§ EXERCISE REQUIREMENTS: Here are the records. Write out exactly the lines between the one holding "12. Bank 0 likewise: P6" and the one holding "Prior Instruction I-4826", inclusive.

--- DATA TO EXAMINE Enclosed Below ---

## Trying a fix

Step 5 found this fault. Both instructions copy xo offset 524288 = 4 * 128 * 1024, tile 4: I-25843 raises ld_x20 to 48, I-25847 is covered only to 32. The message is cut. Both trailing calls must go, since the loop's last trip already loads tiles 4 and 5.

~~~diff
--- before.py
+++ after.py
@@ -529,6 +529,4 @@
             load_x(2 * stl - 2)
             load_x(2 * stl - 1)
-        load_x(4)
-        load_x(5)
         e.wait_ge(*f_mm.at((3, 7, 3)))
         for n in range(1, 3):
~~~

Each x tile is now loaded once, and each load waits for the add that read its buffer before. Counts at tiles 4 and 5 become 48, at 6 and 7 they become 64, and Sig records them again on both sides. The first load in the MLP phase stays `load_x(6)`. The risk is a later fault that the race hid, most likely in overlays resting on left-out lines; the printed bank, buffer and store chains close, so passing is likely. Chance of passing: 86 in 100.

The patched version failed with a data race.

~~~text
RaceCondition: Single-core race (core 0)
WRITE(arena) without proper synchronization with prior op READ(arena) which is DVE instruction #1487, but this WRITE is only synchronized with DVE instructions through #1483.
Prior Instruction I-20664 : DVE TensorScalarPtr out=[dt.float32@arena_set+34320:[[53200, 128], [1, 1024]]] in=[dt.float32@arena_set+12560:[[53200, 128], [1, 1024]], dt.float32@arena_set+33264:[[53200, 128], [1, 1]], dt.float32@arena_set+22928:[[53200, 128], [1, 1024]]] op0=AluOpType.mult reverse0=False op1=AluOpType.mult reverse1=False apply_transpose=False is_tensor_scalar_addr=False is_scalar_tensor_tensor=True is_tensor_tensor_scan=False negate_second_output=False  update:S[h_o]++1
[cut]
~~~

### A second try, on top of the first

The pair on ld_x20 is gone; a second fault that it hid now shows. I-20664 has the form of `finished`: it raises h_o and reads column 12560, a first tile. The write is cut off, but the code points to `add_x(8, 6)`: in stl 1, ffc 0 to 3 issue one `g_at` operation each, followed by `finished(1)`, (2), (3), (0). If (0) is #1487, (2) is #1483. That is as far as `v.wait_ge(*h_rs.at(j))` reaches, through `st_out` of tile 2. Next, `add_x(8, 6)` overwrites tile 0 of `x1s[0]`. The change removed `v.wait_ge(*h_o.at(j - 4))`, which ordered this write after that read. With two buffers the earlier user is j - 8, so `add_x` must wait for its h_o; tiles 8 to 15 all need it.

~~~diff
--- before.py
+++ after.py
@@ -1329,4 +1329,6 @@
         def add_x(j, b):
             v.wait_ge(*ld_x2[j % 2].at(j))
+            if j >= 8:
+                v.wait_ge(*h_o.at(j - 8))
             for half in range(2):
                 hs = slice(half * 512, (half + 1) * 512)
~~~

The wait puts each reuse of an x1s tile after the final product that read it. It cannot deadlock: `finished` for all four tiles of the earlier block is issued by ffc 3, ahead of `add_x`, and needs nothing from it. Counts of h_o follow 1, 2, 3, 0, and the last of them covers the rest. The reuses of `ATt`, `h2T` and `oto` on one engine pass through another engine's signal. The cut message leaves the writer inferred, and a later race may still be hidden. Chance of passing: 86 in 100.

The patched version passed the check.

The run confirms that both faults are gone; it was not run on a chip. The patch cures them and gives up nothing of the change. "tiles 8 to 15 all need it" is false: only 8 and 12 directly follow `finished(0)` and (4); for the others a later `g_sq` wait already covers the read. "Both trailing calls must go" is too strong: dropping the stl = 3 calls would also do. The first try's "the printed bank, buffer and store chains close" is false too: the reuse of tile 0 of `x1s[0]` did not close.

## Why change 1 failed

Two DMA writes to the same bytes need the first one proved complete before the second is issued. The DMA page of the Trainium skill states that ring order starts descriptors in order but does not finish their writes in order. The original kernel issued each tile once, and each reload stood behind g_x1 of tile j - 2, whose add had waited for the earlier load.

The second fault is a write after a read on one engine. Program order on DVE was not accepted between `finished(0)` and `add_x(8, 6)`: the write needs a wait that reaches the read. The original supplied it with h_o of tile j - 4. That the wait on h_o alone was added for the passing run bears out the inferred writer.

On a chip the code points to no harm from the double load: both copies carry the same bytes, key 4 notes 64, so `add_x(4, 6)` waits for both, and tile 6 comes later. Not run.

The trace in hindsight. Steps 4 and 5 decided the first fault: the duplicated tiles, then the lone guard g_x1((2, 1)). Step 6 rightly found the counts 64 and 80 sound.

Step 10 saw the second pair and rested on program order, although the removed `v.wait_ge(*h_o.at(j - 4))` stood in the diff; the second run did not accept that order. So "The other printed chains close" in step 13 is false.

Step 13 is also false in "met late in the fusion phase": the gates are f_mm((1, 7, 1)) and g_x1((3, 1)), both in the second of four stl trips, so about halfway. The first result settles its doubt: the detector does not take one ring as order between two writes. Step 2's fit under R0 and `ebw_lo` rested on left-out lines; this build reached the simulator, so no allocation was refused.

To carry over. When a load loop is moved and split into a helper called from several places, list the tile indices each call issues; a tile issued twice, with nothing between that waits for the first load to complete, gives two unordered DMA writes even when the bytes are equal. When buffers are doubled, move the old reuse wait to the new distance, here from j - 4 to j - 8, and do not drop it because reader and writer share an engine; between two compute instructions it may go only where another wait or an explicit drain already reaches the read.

--- End of Enclosed DATA TO EXAMINE ---
--- DATA TO EXAMINE Enclosed Below ---

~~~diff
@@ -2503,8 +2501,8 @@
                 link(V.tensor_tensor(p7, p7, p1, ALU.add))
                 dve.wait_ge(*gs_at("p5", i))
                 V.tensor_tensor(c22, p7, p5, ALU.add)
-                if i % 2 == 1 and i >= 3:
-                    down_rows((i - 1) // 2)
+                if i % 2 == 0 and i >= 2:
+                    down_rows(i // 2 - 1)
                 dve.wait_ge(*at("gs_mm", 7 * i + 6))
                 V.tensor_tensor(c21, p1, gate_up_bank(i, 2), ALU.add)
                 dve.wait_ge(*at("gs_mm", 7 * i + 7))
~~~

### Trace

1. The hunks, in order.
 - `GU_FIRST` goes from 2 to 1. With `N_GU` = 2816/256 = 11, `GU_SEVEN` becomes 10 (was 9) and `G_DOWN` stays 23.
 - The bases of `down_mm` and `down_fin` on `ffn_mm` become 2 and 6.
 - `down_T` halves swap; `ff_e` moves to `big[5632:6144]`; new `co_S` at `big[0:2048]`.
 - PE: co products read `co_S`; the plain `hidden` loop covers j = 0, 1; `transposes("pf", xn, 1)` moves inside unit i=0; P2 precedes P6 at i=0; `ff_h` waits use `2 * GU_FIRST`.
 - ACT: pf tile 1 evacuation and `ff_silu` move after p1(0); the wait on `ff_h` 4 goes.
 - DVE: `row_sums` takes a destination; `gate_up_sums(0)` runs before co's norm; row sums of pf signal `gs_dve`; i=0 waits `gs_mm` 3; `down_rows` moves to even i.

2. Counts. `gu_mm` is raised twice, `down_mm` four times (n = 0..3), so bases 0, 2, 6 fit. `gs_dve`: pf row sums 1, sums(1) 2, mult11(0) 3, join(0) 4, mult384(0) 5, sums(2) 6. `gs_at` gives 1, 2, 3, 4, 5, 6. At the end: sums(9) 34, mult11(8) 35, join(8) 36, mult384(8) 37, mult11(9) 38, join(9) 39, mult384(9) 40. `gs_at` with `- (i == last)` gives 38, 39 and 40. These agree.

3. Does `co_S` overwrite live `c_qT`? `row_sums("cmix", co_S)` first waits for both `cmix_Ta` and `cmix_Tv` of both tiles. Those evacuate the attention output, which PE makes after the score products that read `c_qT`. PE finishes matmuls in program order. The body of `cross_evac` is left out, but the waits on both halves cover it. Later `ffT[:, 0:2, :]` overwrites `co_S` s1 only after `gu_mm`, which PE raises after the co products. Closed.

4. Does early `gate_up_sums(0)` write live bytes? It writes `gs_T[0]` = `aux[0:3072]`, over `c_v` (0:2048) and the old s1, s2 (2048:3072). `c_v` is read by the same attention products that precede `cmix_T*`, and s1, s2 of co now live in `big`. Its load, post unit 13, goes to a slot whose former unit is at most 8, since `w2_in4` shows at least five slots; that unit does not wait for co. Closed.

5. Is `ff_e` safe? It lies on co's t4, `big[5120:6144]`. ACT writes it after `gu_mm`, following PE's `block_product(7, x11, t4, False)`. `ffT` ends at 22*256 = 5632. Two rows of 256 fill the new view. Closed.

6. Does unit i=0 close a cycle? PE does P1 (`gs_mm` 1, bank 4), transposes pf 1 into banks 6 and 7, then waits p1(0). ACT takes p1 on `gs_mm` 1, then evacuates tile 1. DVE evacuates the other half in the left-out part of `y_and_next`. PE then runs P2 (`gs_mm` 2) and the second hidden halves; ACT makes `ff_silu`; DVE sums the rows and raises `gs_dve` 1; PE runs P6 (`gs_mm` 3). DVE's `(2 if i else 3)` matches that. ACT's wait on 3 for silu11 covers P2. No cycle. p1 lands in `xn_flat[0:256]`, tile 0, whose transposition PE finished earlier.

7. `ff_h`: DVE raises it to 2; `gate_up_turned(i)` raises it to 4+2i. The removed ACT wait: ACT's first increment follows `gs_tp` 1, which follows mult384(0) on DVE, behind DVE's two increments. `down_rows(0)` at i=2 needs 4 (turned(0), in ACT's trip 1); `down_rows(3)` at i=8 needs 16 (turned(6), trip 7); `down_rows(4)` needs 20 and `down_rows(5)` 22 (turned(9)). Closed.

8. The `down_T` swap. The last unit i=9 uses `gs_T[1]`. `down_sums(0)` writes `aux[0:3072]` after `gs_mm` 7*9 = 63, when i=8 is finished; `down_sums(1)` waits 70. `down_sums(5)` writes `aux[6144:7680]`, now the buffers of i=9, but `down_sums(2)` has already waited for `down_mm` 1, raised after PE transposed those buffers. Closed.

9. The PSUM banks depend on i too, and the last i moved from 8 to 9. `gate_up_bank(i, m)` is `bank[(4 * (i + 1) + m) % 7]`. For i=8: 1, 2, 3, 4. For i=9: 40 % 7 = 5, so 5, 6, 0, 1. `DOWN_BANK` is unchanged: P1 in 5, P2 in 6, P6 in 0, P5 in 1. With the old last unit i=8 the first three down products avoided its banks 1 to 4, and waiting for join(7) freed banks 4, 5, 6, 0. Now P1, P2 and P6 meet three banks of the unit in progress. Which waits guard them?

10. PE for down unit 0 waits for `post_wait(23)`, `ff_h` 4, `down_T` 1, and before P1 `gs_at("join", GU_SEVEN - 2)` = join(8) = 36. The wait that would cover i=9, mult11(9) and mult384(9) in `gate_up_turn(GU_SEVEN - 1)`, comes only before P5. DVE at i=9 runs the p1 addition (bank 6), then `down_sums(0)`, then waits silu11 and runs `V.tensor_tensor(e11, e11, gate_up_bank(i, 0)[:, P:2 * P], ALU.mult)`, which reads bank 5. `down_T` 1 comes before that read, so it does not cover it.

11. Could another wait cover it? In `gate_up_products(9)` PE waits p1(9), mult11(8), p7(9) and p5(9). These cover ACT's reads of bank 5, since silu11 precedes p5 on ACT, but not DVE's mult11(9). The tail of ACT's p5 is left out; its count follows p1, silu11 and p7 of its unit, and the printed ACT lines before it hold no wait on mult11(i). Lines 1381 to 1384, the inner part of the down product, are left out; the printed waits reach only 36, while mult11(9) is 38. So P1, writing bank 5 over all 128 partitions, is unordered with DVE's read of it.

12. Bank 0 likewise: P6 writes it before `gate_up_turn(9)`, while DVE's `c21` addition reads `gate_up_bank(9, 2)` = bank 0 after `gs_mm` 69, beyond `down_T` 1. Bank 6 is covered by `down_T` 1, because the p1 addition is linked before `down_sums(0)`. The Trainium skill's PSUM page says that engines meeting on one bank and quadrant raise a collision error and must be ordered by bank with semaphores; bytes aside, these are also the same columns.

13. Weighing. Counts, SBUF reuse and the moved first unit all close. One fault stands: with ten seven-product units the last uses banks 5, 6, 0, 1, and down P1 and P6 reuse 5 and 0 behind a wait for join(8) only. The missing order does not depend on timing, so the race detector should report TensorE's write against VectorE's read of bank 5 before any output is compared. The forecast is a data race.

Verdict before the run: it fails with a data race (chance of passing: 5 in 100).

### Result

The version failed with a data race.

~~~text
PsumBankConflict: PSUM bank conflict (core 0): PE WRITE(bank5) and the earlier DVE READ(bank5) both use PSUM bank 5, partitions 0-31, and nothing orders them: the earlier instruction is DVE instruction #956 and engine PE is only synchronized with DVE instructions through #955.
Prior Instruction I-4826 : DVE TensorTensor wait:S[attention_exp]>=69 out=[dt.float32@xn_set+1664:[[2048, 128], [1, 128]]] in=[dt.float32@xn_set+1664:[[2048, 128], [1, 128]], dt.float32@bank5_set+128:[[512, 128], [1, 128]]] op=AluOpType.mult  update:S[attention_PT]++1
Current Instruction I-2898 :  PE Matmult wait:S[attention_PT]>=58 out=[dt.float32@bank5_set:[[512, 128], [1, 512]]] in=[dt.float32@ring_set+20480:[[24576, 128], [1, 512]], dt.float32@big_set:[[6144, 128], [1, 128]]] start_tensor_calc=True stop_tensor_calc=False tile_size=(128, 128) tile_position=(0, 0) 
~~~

--- End of Enclosed DATA TO EXAMINE ---
--- DATA TO EXAMINE Enclosed Below ---

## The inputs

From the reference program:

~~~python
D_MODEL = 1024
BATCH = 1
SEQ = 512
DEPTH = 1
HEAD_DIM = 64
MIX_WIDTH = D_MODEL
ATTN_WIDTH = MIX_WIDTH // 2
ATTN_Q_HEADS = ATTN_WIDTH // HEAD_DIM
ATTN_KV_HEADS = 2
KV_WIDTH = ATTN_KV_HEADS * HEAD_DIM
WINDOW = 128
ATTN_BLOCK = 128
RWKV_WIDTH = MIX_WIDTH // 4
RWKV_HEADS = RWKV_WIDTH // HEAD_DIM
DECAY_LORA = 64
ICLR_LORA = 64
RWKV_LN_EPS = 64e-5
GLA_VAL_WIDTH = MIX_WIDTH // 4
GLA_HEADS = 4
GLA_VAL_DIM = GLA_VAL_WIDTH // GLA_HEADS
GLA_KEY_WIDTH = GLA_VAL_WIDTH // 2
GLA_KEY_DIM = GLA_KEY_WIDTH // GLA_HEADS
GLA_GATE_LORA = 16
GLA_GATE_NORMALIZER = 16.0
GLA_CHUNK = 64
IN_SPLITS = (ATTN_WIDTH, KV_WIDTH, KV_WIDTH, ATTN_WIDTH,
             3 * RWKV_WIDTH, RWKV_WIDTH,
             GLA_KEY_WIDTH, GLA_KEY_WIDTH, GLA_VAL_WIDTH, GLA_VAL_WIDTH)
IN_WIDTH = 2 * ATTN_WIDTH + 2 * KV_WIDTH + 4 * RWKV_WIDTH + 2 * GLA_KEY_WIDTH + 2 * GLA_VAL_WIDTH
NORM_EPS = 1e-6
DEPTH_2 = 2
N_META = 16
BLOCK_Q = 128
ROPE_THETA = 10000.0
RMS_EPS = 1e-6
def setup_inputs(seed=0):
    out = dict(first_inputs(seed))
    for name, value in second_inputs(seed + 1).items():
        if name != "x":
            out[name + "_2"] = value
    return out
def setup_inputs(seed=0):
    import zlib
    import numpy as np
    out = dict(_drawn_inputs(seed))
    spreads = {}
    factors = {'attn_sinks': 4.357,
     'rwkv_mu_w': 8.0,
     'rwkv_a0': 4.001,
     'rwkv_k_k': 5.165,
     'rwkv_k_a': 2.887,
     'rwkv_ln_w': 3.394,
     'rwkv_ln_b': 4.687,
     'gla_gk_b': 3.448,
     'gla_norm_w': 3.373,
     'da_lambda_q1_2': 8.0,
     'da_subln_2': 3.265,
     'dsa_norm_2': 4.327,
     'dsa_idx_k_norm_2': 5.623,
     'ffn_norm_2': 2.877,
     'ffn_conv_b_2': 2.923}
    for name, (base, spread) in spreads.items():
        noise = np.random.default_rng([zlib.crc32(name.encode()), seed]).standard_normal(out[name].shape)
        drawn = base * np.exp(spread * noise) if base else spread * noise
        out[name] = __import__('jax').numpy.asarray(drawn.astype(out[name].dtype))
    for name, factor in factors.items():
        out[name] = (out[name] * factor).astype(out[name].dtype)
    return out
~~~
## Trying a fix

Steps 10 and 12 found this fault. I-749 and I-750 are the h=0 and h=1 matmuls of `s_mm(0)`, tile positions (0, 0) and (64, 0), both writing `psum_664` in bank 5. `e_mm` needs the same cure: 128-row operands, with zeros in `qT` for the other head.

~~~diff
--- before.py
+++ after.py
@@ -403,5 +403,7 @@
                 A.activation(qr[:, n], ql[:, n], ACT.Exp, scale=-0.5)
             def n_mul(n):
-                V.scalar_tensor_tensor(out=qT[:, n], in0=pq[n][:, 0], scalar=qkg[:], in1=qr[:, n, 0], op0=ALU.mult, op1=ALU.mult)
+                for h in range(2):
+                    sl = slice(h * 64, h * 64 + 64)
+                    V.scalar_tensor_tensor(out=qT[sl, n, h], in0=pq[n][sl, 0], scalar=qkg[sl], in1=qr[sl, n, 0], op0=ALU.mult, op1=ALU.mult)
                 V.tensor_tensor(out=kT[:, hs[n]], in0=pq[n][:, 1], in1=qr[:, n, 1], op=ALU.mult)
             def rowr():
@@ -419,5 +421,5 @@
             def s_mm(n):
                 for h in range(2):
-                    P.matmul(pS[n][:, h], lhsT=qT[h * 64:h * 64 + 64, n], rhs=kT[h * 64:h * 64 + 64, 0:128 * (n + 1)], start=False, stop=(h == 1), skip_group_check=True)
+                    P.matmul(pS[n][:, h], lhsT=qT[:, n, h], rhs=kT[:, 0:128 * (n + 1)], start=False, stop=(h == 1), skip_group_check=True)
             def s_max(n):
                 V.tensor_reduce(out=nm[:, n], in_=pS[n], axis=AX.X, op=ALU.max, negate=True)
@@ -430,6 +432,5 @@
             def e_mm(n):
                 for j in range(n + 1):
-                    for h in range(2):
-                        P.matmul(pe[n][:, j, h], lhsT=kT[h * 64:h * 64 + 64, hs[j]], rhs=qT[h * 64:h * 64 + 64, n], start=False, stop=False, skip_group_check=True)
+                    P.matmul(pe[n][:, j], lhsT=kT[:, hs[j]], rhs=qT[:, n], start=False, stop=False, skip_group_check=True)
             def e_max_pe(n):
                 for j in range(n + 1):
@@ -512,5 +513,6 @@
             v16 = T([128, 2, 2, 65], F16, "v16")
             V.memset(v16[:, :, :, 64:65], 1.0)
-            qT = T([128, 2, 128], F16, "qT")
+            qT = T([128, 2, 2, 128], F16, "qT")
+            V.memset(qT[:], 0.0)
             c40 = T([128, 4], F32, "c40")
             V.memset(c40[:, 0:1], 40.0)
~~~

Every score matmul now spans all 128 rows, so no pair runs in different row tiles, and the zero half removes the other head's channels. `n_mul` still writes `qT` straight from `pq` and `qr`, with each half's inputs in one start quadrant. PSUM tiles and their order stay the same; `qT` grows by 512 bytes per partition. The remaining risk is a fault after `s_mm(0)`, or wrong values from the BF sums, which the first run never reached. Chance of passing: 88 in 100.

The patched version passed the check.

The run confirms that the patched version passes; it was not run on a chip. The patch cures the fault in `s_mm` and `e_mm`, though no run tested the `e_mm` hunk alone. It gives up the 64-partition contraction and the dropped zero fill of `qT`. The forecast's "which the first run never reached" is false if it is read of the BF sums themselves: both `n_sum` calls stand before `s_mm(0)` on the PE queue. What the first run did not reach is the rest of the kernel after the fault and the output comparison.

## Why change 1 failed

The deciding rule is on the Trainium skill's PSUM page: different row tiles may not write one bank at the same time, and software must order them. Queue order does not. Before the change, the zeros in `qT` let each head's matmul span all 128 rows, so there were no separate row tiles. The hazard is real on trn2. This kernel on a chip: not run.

--- End of Enclosed DATA TO EXAMINE ---

§ FINISHED EXERCISE:
12. Bank 0 likewise: P6 writes it before `gate_up_turn(9)`, while DVE's `c21` addition reads `gate_up_bank(9, 2)` = bank 0 after `gs_mm` 69, beyond `down_T` 1. Bank 6 is covered by `down_T` 1, because the p1 addition is linked before `down_sums(0)`. The Trainium skill's PSUM page says that engines meeting on one bank and quadrant raise a collision error and must be ordered by bank with semaphores; bytes aside, these are also the same columns.

13. Weighing. Counts, SBUF reuse and the moved first unit all close. One fault stands: with ten seven-product units the last uses banks 5, 6, 0, 1, and down P1 and P6 reuse 5 and 0 behind a wait for join(8) only. The missing order does not depend on timing, so the race detector should report TensorE's write against VectorE's read of bank 5 before any output is compared. The forecast is a data race.

Verdict before the run: it fails with a data race (chance of passing: 5 in 100).

### Result

The version failed with a data race.

~~~text
PsumBankConflict: PSUM bank conflict (core 0): PE WRITE(bank5) and the earlier DVE READ(bank5) both use PSUM bank 5, partitions 0-31, and nothing orders them: the earlier instruction is DVE instruction #956 and engine PE is only synchronized with DVE instructions through #955.
Prior Instruction I-4826 : DVE TensorTensor wait:S[attention_exp]>=69 out=[dt.float32@xn_set+1664:[[2048, 128], [1, 128]]] in=[dt.float32@xn_set+1664:[[2048, 128], [1, 128]], dt.float32@bank5_set+128:[[512, 128], [1, 128]]] op=AluOpType.mult  update:S[attention_PT]++1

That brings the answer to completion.